■ Description of the task
Every line below that holds the word "still" must be listed.

■ Available data
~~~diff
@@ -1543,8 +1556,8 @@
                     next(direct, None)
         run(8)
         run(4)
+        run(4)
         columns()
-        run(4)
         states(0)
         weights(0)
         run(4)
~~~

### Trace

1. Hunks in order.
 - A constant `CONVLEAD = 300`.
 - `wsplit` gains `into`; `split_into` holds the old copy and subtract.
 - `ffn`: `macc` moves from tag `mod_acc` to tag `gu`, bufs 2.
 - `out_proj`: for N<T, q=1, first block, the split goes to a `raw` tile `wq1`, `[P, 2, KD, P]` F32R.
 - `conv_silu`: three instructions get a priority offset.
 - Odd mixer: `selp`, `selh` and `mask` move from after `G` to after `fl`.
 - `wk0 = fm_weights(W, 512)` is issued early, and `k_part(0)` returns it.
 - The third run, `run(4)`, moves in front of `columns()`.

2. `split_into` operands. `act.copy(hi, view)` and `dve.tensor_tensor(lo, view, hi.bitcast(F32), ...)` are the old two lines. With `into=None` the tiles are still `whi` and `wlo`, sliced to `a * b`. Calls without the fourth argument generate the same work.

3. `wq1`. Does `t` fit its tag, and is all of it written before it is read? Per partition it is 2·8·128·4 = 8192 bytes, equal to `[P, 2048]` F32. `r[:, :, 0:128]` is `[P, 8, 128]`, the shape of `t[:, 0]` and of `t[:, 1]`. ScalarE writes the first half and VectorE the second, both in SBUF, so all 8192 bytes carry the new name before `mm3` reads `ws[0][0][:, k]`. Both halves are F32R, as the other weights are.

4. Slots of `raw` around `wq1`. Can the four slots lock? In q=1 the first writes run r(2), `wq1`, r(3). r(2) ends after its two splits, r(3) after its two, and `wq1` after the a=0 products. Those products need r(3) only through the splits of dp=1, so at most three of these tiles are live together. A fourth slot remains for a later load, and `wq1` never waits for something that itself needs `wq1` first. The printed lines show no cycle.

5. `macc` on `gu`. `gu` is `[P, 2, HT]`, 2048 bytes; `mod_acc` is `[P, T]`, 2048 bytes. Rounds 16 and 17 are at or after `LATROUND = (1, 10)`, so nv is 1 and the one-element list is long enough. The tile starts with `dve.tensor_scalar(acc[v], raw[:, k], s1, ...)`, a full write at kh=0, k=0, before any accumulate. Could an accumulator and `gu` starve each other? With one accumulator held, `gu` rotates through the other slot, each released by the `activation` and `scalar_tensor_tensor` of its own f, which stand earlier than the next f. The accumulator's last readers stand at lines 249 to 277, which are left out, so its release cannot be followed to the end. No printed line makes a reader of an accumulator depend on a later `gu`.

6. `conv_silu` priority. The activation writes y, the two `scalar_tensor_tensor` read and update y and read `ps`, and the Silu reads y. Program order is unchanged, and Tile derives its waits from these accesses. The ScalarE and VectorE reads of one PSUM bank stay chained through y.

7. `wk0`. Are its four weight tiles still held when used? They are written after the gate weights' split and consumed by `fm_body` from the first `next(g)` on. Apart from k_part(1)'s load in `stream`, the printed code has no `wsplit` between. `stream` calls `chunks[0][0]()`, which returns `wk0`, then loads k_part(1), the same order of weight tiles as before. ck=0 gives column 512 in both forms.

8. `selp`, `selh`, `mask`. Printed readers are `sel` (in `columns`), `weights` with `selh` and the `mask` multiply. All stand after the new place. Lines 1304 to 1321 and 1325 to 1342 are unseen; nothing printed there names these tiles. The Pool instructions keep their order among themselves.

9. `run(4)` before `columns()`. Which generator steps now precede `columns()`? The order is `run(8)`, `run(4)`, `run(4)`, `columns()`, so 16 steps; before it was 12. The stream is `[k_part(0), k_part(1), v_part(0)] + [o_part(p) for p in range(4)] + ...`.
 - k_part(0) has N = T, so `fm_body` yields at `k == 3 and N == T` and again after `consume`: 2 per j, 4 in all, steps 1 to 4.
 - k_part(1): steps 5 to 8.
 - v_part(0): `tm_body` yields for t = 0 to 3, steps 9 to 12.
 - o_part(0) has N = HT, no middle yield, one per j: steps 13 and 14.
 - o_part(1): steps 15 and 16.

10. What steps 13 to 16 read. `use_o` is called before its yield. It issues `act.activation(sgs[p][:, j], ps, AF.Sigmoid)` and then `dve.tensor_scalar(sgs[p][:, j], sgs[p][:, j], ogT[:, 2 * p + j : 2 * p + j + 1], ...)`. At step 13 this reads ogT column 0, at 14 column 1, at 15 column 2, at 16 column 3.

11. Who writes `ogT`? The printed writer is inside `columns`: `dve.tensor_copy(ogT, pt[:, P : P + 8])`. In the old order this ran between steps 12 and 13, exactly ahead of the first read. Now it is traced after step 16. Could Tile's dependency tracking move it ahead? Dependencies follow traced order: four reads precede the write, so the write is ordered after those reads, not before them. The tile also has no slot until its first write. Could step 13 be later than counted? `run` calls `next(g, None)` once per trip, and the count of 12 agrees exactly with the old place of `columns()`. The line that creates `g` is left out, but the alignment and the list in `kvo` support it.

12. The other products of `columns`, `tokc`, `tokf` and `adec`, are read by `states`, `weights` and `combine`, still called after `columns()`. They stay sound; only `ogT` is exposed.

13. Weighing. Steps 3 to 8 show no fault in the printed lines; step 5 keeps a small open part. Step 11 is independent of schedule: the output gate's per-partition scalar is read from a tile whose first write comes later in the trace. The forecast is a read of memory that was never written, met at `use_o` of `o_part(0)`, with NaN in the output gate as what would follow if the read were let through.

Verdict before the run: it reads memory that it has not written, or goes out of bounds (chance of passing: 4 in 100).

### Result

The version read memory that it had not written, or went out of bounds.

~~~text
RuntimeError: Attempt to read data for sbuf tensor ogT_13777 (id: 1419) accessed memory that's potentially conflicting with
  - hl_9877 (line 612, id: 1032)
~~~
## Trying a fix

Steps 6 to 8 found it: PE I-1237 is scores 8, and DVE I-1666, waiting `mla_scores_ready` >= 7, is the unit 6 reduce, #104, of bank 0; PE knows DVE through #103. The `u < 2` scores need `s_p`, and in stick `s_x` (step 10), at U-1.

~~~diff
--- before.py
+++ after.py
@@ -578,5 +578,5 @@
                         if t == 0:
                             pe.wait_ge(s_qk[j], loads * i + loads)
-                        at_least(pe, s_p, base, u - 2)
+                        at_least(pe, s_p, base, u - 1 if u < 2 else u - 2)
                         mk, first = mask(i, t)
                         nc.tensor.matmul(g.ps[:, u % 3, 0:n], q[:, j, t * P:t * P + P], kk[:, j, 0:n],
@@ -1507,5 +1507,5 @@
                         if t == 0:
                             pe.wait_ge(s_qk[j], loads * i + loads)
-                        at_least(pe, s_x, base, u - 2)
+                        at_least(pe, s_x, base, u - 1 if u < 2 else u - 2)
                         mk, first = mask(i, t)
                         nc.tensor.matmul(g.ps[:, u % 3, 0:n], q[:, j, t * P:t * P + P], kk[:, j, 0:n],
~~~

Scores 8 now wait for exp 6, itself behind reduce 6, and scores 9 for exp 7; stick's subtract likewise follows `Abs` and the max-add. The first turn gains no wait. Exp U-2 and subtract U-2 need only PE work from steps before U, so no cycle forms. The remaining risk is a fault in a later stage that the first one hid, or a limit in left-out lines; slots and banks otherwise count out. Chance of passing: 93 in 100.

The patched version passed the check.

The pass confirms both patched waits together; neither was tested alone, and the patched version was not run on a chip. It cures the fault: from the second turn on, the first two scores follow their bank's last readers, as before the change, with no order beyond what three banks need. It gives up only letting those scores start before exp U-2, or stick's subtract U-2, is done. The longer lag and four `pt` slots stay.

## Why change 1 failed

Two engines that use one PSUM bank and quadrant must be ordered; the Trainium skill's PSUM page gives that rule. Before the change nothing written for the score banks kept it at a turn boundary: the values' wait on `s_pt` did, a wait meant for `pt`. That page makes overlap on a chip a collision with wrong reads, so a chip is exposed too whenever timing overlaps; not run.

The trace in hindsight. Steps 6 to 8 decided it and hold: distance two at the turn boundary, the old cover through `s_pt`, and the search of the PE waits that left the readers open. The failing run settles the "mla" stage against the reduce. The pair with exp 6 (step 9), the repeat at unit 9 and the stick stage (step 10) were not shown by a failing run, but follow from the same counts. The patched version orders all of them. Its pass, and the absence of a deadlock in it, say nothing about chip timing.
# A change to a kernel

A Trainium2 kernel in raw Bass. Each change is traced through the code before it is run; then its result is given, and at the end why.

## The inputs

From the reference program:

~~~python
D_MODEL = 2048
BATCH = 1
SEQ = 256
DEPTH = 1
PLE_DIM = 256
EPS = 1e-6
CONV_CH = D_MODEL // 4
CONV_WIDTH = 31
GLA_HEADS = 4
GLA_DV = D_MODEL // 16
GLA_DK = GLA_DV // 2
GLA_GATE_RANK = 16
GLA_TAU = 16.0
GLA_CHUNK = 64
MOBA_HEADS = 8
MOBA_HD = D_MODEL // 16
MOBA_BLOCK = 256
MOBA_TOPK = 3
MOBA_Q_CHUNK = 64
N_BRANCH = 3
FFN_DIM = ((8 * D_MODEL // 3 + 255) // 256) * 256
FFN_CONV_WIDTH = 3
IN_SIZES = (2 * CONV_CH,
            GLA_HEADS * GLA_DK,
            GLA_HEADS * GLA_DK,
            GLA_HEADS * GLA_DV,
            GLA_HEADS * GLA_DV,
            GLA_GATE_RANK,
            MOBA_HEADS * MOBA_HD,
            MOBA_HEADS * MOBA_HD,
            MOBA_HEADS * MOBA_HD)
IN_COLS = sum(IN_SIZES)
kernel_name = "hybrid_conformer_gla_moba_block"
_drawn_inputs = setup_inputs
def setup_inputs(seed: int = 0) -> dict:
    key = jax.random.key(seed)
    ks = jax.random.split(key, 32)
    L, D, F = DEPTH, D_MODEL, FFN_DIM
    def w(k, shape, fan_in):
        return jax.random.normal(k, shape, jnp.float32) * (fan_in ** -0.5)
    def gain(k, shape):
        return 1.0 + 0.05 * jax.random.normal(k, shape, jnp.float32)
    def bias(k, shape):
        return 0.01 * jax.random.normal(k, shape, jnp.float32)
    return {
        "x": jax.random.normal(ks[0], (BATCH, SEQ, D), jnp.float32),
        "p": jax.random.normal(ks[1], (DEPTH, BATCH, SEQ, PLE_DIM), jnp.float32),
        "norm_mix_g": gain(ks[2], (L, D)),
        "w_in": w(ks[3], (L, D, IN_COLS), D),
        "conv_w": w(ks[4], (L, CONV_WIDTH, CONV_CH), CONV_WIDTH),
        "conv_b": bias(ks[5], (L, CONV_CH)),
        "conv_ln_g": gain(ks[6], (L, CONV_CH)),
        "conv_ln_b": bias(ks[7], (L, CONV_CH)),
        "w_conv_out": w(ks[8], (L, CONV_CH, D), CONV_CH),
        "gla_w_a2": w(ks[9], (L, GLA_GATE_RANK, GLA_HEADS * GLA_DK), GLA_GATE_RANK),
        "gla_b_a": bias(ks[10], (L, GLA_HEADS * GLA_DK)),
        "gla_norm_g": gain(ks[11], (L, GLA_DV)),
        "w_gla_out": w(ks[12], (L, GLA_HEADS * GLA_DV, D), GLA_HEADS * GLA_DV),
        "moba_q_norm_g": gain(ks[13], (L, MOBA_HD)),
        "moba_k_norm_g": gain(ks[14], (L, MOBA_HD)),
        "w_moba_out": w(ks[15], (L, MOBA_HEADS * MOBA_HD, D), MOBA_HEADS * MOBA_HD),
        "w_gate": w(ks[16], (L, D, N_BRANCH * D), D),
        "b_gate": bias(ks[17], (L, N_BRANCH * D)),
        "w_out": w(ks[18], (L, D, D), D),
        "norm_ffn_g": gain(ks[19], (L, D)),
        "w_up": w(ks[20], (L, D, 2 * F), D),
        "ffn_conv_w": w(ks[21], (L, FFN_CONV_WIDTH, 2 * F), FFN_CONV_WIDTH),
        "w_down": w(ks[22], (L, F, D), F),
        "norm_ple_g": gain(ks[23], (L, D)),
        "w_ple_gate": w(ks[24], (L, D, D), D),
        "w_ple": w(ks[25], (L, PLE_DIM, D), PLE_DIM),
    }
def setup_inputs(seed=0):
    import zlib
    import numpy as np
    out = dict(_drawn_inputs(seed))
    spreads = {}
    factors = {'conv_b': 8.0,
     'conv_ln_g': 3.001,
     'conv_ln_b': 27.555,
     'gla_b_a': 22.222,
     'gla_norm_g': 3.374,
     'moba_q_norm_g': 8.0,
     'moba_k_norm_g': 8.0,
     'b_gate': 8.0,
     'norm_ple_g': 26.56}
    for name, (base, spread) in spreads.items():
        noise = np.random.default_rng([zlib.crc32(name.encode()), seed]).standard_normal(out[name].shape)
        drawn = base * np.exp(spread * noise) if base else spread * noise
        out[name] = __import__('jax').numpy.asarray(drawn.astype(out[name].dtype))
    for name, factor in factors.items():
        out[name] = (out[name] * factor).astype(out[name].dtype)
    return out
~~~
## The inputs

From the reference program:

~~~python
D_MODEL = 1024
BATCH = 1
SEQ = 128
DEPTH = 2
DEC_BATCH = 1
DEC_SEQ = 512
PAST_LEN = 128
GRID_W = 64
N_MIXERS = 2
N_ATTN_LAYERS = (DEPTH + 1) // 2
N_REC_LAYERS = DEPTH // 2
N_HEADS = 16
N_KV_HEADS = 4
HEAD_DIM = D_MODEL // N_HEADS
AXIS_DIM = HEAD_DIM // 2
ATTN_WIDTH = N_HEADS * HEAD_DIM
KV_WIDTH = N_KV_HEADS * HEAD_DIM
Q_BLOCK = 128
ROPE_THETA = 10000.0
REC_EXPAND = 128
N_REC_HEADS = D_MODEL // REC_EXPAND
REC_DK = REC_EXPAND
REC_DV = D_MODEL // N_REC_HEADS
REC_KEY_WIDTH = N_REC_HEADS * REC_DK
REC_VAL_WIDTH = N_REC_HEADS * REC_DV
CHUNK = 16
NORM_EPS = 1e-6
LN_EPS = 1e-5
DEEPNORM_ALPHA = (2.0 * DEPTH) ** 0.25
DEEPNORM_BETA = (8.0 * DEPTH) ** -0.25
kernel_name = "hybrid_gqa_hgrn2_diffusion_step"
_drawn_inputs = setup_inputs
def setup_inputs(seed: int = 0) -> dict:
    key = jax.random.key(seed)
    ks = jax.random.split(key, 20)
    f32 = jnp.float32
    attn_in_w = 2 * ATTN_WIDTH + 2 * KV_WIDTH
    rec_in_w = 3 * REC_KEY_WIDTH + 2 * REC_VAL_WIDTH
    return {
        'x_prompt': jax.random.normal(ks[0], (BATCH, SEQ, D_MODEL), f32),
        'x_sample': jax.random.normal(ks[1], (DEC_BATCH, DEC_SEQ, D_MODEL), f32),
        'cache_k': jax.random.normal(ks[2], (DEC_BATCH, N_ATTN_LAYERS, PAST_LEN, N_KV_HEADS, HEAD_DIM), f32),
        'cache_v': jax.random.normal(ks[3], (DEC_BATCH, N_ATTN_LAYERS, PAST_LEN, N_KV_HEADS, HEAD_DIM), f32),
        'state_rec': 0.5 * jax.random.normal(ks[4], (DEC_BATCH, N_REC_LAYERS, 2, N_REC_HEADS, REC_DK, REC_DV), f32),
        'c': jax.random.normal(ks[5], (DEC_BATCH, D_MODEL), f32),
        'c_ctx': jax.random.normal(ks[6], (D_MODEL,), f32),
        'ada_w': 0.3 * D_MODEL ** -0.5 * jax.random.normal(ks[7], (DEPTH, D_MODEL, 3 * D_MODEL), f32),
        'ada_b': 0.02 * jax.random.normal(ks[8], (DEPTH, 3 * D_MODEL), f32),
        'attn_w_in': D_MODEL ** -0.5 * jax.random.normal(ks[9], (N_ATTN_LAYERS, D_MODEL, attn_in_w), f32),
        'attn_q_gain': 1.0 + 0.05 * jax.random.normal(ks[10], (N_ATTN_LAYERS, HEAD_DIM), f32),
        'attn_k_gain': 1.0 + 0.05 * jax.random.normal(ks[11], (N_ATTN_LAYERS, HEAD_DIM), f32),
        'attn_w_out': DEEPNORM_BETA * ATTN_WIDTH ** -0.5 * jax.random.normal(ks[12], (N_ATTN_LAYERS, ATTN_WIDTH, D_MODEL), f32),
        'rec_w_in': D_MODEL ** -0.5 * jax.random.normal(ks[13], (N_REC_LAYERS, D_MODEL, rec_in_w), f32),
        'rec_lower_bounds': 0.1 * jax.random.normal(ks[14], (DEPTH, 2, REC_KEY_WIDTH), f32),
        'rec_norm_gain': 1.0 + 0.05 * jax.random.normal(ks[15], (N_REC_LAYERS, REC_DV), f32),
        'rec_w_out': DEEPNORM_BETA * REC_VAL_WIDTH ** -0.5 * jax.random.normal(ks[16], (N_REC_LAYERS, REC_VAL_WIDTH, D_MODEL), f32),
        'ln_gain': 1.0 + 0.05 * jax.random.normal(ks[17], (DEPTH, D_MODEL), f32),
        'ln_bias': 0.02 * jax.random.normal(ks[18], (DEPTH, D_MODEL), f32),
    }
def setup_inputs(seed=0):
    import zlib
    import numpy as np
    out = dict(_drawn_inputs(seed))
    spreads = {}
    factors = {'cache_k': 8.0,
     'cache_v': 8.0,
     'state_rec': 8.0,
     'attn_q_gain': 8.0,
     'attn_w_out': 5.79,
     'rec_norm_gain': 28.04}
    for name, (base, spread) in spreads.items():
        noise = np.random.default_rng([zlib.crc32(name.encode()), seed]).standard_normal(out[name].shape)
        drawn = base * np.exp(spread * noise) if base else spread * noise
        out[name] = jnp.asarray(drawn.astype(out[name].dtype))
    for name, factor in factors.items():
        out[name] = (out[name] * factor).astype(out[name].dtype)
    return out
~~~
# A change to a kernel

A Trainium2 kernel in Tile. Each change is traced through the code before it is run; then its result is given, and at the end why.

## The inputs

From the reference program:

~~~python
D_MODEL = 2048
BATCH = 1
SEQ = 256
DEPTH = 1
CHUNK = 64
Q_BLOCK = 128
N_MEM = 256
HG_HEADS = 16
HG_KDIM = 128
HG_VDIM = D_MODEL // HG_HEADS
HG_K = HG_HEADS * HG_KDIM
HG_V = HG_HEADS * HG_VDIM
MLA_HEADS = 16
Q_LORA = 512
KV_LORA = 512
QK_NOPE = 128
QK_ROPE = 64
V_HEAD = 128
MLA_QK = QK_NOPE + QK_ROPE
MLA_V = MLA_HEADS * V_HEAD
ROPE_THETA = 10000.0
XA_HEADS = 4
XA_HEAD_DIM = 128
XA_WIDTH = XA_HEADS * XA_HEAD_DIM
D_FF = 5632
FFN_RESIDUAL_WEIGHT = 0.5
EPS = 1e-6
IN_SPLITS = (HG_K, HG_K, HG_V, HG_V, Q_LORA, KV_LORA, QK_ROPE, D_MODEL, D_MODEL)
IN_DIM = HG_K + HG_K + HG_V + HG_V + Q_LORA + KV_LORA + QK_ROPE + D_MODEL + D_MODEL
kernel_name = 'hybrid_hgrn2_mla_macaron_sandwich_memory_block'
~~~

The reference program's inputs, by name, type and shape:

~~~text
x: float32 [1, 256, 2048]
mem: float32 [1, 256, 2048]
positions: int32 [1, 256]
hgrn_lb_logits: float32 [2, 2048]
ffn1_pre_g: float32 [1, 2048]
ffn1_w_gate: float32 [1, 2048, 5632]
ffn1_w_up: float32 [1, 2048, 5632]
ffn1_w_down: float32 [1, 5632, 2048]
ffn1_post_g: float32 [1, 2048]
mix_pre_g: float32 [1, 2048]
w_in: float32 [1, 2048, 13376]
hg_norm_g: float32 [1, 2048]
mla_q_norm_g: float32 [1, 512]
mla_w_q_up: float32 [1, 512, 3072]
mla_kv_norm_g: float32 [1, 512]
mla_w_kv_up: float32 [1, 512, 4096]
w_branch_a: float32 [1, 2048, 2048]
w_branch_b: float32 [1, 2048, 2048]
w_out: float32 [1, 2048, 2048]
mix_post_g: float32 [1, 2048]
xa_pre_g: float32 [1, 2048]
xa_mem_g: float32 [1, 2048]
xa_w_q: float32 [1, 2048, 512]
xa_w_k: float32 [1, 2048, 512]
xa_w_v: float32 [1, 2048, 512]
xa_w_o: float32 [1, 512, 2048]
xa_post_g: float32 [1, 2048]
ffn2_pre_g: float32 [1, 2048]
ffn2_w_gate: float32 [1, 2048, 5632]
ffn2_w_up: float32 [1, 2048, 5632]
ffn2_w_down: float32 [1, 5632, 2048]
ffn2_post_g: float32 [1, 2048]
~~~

■ Output
2. `split_into` operands. `act.copy(hi, view)` and `dve.tensor_tensor(lo, view, hi.bitcast(F32), ...)` are the old two lines. With `into=None` the tiles are still `whi` and `wlo`, sliced to `a * b`. Calls without the fourth argument generate the same work.
7. `wk0`. Are its four weight tiles still held when used? They are written after the gate weights' split and consumed by `fm_body` from the first `next(g)` on. Apart from k_part(1)'s load in `stream`, the printed code has no `wsplit` between. `stream` calls `chunks[0][0]()`, which returns `wk0`, then loads k_part(1), the same order of weight tiles as before. ck=0 gives column 512 in both forms.
12. The other products of `columns`, `tokc`, `tokf` and `adec`, are read by `states`, `weights` and `combine`, still called after `columns()`. They stay sound; only `ogT` is exposed.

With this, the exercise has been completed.